Top of RECORDS FOR THE TASK
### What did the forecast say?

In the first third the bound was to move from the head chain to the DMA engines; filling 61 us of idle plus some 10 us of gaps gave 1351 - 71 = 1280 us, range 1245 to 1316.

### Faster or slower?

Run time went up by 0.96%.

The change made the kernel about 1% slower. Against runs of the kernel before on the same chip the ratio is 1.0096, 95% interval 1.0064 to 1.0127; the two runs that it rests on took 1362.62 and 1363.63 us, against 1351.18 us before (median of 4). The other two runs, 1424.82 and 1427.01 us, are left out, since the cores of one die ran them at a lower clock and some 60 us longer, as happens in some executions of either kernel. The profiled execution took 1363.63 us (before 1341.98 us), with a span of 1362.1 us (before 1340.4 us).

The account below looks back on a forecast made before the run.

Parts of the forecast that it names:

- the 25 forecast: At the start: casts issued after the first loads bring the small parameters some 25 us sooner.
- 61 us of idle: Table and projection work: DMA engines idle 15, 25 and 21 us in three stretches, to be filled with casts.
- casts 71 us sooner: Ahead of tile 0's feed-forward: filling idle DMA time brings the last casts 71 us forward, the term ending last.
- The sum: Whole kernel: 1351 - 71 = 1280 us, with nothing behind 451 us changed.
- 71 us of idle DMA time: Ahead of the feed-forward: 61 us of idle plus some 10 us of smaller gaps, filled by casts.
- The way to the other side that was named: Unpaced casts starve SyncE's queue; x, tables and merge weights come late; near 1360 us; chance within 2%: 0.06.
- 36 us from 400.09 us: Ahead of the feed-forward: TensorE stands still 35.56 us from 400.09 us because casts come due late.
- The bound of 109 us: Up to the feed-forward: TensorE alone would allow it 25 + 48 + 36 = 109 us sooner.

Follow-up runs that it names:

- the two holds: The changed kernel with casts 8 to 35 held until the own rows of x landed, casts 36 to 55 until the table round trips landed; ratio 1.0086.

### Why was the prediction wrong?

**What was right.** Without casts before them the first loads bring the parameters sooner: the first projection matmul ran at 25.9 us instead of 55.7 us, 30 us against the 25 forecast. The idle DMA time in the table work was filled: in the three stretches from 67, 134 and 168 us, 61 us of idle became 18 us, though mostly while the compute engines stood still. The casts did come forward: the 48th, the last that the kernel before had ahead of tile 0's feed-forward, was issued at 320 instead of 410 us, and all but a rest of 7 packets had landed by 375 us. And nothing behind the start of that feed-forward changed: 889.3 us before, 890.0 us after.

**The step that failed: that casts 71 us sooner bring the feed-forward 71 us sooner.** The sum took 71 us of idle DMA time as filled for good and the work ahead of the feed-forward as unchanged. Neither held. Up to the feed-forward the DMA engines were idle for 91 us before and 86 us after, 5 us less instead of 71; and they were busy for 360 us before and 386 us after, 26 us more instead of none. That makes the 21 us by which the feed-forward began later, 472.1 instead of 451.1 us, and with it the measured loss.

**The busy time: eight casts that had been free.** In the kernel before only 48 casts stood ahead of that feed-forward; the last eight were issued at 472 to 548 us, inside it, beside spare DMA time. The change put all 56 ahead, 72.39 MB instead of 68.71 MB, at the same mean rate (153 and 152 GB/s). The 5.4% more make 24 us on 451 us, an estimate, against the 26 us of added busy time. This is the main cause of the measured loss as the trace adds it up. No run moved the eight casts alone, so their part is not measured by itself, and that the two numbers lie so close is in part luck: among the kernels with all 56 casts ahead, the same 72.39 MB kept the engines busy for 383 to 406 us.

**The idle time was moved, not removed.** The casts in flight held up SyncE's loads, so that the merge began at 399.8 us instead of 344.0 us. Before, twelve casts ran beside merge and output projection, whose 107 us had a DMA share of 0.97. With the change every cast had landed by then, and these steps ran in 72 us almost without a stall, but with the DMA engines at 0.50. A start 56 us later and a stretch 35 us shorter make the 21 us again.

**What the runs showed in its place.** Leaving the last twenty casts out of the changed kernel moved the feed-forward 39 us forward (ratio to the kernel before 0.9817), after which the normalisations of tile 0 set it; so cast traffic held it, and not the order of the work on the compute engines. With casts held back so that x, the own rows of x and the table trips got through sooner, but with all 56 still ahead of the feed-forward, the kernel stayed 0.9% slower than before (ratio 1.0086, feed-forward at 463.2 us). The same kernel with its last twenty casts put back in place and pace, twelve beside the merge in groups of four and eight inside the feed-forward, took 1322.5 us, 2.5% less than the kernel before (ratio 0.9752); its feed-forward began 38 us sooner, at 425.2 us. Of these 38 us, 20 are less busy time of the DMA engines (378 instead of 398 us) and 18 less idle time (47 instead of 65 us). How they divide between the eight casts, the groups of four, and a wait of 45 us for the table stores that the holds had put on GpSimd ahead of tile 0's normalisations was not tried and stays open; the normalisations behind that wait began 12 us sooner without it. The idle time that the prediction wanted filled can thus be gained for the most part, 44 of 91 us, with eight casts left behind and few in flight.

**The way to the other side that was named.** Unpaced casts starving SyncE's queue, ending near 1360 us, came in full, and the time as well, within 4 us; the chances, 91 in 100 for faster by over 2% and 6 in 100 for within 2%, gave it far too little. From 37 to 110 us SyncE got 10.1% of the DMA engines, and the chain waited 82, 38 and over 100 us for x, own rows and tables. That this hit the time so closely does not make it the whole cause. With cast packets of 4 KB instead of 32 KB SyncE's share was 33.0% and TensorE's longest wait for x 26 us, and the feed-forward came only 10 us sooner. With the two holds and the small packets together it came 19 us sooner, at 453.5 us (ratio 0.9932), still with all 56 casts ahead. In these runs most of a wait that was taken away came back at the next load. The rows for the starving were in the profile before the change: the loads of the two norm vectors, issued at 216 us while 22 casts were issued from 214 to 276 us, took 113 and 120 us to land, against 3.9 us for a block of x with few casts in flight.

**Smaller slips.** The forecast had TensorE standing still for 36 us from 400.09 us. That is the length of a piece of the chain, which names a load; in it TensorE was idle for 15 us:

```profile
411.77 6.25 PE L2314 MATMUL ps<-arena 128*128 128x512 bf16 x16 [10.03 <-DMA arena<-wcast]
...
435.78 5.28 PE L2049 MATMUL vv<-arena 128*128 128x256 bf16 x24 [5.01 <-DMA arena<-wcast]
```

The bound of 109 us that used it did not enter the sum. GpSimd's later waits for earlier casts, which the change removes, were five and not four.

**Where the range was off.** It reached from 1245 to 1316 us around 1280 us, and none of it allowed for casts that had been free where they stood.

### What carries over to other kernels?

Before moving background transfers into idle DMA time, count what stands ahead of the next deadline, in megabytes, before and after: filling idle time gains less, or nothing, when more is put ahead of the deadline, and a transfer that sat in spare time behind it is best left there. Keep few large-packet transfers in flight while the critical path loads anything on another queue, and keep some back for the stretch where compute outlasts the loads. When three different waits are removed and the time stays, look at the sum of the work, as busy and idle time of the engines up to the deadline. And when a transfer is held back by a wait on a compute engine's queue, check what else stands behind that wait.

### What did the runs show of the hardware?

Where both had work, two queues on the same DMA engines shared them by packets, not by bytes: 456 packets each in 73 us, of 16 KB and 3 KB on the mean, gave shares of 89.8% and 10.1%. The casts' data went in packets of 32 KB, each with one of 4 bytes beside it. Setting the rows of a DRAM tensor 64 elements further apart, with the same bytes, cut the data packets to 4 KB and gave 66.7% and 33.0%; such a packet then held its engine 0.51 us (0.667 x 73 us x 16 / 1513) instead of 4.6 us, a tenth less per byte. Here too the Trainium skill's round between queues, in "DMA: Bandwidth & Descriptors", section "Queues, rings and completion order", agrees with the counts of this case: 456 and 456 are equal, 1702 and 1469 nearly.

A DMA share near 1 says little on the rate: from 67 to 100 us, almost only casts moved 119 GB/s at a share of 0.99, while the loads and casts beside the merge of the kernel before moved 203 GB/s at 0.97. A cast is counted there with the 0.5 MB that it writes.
Bottom of RECORDS FOR THE TASK
» WHAT IS EXPECTED
The lines to extract from the data above begin with the line containing "- The sum: Whole" and end with the line containing "### Why was the prediction wrong?". Extract them exactly, including both.

» RESULT BELOW
- The sum: Whole kernel: 1351 - 71 = 1280 us, with nothing behind 451 us changed.
- 71 us of idle DMA time: Ahead of the feed-forward: 61 us of idle plus some 10 us of smaller gaps, filled by casts.
- The way to the other side that was named: Unpaced casts starve SyncE's queue; x, tables and merge weights come late; near 1360 us; chance within 2%: 0.06.
- 36 us from 400.09 us: Ahead of the feed-forward: TensorE stands still 35.56 us from 400.09 us because casts come due late.
- The bound of 109 us: Up to the feed-forward: TensorE alone would allow it 25 + 48 + 36 = 109 us sooner.

Follow-up runs that it names:

- the two holds: The changed kernel with casts 8 to 35 held until the own rows of x landed, casts 36 to 55 until the table round trips landed; ratio 1.0086.

### Why was the prediction wrong?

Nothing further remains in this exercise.